■ **How to complete this task**
Your answer must be the line holding "simulate(): machine quiescent" followed by every later line through the end of the entries, exactly as written.
╭─ Supplied records
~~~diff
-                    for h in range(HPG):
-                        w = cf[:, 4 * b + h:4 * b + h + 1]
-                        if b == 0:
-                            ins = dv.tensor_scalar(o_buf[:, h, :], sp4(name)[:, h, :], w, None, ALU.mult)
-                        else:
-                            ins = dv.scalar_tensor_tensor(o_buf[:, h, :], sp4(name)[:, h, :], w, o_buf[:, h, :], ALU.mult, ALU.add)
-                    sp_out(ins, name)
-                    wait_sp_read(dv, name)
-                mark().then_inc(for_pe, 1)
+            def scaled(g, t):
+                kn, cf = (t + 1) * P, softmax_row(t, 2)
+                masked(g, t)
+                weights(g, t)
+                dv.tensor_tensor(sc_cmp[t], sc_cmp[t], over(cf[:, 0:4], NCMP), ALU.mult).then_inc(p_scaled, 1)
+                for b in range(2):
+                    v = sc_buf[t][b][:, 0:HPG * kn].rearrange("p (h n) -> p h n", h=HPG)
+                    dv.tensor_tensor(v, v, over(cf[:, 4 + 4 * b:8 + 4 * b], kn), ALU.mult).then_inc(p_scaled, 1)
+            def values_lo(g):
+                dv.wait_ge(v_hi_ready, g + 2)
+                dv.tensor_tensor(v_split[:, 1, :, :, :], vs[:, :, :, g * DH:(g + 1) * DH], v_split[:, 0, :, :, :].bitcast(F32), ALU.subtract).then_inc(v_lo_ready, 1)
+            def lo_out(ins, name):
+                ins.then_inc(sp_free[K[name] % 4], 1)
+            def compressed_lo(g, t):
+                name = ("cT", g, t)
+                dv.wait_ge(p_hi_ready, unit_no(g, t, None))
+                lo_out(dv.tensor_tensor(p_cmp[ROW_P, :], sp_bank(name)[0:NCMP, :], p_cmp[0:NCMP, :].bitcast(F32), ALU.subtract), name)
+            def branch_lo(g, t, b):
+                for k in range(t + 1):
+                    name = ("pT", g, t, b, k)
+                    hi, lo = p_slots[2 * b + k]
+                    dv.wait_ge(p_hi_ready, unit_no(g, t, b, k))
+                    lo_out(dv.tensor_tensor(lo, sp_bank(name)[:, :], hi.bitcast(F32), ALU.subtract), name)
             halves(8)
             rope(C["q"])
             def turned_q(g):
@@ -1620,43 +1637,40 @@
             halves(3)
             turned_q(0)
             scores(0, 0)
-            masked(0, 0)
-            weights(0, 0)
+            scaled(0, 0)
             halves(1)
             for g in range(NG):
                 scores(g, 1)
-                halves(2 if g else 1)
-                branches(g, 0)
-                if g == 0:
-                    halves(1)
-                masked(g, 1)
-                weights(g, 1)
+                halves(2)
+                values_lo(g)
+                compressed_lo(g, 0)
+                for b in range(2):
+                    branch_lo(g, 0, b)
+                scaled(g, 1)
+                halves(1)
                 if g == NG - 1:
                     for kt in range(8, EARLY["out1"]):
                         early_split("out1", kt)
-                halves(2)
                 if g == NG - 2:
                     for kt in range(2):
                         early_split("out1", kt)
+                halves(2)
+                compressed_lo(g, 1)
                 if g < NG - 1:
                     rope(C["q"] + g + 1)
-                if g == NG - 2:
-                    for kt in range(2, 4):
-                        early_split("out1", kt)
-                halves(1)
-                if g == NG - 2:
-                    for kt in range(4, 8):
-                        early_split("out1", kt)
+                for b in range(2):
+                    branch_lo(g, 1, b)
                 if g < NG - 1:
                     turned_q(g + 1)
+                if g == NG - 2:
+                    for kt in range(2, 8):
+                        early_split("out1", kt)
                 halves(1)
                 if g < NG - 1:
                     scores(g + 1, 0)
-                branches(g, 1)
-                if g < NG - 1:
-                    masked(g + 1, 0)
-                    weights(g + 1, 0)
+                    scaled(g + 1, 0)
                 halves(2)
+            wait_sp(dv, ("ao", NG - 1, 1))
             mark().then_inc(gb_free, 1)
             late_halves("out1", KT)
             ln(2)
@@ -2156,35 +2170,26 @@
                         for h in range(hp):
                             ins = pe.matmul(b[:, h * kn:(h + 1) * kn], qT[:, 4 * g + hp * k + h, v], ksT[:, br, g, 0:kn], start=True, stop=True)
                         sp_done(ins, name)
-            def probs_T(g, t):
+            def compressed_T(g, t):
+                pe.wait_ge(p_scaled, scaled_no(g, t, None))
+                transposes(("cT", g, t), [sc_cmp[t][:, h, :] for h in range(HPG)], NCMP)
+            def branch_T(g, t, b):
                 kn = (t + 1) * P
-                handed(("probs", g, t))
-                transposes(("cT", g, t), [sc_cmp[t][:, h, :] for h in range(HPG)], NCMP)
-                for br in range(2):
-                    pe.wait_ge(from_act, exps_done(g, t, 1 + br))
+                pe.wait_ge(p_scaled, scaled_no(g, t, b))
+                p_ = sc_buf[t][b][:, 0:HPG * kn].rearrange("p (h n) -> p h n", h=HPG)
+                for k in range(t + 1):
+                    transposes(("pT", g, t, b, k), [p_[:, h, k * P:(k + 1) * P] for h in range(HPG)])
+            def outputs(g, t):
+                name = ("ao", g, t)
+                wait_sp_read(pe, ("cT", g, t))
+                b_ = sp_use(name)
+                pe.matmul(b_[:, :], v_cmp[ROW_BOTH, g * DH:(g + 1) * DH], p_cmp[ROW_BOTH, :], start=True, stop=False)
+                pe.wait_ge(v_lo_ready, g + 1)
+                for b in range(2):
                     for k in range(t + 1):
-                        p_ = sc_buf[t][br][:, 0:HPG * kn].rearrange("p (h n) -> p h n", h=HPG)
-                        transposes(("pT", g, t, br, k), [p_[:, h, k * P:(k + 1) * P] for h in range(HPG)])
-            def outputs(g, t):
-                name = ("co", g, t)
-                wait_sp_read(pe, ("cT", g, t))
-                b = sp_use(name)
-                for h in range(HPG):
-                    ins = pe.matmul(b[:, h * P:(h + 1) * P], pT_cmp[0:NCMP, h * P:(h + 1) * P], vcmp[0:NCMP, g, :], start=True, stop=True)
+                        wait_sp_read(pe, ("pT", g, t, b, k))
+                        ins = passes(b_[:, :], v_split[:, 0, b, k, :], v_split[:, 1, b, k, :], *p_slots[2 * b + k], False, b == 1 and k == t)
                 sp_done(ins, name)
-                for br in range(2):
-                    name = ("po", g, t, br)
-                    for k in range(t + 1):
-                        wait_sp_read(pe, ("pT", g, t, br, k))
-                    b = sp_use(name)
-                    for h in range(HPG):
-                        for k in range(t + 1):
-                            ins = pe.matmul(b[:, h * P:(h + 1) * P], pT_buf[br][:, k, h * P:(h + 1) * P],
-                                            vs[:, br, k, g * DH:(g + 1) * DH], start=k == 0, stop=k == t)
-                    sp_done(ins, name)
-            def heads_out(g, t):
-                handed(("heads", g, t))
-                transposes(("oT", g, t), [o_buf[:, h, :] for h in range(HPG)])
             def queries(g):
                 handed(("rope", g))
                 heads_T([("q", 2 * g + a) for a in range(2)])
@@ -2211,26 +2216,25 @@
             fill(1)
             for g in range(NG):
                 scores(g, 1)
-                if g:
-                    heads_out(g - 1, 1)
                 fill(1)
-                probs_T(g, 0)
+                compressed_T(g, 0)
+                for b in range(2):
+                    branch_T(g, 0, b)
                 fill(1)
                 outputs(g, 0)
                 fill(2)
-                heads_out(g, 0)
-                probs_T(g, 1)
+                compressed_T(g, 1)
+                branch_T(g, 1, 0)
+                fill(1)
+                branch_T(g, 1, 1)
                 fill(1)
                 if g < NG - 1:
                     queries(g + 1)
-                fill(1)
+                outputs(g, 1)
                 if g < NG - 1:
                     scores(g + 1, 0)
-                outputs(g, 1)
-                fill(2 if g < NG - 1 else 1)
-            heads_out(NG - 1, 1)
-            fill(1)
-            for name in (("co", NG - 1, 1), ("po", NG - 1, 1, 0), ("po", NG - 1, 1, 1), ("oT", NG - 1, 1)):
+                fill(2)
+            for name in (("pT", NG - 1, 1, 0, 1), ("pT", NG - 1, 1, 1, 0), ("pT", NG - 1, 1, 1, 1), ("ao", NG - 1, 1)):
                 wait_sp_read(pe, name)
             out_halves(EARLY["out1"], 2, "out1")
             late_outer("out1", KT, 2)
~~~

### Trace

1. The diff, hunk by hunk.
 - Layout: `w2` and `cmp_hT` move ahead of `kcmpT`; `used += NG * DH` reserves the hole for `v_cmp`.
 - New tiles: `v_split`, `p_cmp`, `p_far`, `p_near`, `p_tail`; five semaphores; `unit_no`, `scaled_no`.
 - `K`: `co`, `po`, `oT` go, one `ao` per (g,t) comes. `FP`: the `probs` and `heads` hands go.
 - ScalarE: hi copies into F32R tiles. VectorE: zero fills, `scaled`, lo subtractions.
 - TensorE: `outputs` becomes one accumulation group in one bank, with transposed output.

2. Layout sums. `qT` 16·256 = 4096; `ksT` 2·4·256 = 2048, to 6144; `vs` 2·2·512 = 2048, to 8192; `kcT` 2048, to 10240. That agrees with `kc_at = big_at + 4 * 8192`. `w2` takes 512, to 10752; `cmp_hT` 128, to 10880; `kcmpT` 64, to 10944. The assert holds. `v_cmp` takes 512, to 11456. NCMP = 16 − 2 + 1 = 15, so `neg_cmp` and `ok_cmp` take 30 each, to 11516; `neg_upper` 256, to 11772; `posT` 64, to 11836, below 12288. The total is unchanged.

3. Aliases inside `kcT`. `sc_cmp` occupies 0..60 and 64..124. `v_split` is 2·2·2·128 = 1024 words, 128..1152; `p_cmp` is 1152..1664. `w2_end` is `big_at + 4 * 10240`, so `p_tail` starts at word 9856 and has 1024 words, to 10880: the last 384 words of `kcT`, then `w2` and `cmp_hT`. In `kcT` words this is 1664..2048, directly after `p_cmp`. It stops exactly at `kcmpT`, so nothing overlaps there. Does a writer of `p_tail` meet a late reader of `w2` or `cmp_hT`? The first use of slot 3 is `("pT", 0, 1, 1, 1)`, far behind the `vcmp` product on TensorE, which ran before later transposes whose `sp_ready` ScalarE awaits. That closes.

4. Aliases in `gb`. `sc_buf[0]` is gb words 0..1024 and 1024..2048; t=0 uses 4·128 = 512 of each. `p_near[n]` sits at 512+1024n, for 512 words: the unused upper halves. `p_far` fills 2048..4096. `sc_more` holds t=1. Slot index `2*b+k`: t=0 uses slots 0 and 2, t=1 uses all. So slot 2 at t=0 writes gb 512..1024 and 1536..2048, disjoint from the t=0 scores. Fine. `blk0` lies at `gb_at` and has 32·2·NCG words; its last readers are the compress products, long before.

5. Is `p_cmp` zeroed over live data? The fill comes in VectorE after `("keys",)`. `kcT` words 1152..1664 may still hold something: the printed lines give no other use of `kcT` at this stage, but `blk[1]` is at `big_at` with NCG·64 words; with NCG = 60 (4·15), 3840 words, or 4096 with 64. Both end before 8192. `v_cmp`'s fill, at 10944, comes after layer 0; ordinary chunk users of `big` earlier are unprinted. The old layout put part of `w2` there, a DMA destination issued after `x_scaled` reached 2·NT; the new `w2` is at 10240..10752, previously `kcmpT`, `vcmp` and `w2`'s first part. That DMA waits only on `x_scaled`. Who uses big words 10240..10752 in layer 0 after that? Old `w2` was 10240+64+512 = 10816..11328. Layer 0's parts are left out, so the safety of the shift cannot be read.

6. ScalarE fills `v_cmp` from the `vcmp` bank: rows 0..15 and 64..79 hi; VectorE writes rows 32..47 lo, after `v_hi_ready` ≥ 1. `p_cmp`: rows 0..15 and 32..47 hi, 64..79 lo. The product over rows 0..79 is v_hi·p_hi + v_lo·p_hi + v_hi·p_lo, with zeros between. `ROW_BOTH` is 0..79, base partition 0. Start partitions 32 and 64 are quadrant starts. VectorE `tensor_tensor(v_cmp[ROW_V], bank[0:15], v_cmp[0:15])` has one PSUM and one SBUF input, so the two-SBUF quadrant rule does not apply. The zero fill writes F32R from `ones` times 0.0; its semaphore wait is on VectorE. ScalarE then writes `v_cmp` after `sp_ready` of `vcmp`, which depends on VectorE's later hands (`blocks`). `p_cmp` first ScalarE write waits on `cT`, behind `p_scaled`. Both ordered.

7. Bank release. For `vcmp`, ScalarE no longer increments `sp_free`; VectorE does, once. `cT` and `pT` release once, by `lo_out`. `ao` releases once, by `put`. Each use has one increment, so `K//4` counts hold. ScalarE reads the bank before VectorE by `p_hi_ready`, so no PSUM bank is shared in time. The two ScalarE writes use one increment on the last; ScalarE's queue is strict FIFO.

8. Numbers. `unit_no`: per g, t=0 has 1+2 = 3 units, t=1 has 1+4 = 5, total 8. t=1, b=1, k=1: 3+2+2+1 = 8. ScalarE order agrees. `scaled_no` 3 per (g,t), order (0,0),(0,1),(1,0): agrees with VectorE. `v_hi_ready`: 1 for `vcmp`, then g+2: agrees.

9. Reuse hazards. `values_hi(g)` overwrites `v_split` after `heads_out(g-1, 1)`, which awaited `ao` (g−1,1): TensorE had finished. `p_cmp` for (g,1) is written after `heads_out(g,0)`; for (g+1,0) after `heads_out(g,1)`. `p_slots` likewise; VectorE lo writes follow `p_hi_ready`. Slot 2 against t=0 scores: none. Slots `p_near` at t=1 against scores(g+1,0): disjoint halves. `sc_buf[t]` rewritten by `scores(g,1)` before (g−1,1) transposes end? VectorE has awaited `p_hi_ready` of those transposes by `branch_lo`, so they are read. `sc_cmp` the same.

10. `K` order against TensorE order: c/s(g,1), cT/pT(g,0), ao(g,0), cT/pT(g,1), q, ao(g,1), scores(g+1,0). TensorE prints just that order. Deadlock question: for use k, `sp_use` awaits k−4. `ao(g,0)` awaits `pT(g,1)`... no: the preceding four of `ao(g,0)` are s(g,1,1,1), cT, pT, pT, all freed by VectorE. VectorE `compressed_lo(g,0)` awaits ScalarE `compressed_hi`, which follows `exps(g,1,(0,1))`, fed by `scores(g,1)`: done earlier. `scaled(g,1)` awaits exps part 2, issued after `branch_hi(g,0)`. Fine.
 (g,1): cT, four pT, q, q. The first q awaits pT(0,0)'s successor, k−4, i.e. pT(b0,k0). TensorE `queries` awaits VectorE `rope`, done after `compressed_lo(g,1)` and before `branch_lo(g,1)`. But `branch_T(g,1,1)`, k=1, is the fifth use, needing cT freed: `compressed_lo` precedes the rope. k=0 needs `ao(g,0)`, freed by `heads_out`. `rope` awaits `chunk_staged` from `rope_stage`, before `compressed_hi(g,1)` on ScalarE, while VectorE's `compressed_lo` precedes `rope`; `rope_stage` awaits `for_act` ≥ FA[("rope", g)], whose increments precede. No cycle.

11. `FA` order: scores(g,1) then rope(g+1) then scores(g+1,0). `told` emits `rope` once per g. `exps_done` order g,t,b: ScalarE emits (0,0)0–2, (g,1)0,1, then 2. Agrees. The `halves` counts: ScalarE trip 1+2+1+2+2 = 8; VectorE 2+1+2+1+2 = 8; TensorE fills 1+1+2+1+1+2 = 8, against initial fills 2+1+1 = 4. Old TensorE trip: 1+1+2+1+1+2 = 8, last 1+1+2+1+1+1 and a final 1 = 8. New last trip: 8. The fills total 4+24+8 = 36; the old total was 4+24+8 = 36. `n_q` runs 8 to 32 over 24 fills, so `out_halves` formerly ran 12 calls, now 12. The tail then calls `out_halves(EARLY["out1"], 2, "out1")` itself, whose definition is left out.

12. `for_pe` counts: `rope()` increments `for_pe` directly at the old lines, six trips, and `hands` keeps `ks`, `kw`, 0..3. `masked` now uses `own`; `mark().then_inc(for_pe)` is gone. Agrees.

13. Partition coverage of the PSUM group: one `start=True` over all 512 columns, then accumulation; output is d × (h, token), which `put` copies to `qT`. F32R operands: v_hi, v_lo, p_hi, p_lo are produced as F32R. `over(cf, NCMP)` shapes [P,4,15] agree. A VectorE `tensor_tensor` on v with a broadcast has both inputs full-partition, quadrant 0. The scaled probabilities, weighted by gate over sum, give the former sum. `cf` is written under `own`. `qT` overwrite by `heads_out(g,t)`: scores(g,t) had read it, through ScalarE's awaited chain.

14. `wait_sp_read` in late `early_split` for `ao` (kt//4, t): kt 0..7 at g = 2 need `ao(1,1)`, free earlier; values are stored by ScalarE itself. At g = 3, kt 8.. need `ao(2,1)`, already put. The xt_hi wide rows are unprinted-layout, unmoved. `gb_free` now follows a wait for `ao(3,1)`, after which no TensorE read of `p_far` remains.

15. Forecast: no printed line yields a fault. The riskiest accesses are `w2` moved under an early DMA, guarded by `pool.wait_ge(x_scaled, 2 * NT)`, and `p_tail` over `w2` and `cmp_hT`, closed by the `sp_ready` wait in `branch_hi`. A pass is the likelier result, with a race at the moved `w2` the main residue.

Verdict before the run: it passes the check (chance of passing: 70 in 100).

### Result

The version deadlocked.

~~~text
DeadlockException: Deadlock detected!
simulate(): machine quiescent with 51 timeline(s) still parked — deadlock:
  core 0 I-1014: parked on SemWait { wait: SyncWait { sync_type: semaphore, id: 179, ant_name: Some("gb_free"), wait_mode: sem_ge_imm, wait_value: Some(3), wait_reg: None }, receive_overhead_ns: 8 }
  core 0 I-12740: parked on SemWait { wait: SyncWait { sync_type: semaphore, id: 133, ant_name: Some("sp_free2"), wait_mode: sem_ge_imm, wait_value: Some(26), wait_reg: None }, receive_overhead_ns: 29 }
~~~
╰─
■ **Result for this exercise**
simulate(): machine quiescent with 51 timeline(s) still parked — deadlock:
  core 0 I-1014: parked on SemWait { wait: SyncWait { sync_type: semaphore, id: 179, ant_name: Some("gb_free"), wait_mode: sem_ge_imm, wait_value: Some(3), wait_reg: None }, receive_overhead_ns: 8 }
  core 0 I-12740: parked on SemWait { wait: SyncWait { sync_type: semaphore, id: 133, ant_name: Some("sp_free2"), wait_mode: sem_ge_imm, wait_value: Some(26), wait_reg: None }, receive_overhead_ns: 29 }
~~~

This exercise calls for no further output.